**Information shown**.
/---

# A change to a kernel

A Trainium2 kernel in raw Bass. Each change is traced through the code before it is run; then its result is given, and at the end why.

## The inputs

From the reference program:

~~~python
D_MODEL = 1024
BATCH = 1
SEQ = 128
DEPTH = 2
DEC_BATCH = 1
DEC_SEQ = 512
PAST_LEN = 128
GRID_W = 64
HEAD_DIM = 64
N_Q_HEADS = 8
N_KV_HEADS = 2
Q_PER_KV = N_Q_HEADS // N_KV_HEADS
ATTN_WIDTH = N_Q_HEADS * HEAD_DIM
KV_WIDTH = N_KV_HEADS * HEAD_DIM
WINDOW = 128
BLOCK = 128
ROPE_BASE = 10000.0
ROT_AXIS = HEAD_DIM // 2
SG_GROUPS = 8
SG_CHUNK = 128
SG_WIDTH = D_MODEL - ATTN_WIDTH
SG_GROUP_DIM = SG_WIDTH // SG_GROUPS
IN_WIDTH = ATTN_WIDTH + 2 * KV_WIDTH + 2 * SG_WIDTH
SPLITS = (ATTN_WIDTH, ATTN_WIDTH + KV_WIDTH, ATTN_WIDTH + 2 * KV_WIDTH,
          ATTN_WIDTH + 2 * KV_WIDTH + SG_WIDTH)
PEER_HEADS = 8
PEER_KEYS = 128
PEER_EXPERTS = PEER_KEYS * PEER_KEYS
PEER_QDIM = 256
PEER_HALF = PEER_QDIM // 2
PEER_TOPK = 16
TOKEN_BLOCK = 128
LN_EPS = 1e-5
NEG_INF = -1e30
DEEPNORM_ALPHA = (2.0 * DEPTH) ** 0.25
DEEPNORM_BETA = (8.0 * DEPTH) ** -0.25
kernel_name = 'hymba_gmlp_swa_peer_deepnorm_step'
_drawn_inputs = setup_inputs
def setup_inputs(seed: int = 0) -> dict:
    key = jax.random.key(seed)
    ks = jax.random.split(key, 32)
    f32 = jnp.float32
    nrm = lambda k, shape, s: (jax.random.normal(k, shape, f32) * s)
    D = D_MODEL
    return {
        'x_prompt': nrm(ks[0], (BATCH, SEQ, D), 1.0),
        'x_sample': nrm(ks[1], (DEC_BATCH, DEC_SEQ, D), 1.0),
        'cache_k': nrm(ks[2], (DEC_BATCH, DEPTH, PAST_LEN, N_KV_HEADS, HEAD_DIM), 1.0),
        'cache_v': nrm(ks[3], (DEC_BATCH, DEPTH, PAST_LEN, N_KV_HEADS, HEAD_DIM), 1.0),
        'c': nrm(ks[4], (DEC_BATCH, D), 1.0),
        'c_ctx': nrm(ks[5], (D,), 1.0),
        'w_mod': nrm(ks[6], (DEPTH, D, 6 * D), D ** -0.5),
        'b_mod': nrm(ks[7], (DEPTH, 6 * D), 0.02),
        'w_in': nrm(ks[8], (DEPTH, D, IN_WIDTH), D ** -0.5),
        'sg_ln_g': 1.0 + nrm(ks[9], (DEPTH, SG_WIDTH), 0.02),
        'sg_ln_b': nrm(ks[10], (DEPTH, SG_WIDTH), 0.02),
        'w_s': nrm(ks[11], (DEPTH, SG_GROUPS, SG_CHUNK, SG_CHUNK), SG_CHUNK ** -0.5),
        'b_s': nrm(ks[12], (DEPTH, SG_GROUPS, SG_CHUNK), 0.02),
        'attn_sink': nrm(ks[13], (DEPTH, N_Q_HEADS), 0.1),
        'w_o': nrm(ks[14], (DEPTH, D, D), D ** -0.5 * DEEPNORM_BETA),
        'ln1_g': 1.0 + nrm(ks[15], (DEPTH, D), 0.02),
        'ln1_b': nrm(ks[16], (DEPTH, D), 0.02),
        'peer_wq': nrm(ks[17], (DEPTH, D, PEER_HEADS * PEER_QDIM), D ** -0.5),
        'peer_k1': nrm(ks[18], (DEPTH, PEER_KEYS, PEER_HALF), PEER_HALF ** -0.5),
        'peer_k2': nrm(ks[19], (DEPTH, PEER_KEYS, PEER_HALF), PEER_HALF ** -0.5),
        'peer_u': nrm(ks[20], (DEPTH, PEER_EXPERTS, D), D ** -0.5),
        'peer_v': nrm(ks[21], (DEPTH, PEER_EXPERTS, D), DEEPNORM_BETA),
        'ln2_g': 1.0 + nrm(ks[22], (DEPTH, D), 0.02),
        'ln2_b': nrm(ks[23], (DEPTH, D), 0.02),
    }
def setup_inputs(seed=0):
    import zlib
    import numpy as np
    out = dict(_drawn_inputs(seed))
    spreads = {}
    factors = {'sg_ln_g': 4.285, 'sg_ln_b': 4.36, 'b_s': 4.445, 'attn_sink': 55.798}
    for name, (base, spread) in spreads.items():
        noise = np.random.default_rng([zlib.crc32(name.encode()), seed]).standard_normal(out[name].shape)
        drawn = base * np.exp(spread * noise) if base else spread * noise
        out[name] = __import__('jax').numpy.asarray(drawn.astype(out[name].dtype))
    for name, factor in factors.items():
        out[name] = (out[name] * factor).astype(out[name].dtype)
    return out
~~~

\---

**Problem details**. What is needed is every line of the records above that contains the word "spreads".

**Result below**.
    spreads = {}
    for name, (base, spread) in spreads.items():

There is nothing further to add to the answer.